**Exercise brief**:
Filter the records down to the lines that hold the word "astype", and copy each of those lines.

**Dataset excerpts**:
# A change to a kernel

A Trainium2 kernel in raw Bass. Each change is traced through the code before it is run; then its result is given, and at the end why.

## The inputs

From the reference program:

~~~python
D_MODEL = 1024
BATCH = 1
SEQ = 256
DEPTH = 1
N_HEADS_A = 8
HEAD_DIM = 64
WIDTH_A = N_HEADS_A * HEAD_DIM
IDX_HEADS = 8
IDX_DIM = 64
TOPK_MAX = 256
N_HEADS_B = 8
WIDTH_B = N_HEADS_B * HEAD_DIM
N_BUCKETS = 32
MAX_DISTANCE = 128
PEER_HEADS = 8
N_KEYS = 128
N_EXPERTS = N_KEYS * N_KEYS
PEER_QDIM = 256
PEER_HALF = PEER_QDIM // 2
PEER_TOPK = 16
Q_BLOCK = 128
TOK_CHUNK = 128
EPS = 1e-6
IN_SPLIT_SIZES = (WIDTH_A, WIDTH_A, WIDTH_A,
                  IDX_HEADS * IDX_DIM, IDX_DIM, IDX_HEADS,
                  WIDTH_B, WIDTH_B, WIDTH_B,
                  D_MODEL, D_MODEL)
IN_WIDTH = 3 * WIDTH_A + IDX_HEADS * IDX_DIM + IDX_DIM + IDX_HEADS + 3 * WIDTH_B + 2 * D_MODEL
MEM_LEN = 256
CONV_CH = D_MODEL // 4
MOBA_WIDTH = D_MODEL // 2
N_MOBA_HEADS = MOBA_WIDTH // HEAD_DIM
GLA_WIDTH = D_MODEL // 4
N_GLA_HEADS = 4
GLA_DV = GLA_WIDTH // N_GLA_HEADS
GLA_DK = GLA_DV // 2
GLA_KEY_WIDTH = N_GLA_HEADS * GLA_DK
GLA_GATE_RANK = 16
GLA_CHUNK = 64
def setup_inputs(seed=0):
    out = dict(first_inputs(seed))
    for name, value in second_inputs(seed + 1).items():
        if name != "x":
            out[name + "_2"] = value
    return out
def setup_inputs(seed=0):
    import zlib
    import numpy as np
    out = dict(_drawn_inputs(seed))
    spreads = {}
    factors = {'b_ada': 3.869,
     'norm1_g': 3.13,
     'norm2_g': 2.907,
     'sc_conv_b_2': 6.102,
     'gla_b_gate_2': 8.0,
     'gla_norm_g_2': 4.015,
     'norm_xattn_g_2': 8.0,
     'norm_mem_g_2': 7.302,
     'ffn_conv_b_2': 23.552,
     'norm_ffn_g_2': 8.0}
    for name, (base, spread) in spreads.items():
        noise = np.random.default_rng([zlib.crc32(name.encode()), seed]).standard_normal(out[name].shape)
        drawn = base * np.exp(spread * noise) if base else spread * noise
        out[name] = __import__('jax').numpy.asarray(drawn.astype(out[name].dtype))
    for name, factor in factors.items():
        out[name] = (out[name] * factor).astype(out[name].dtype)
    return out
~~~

**Response**:
        out[name] = __import__('jax').numpy.asarray(drawn.astype(out[name].dtype))
        out[name] = (out[name] * factor).astype(out[name].dtype)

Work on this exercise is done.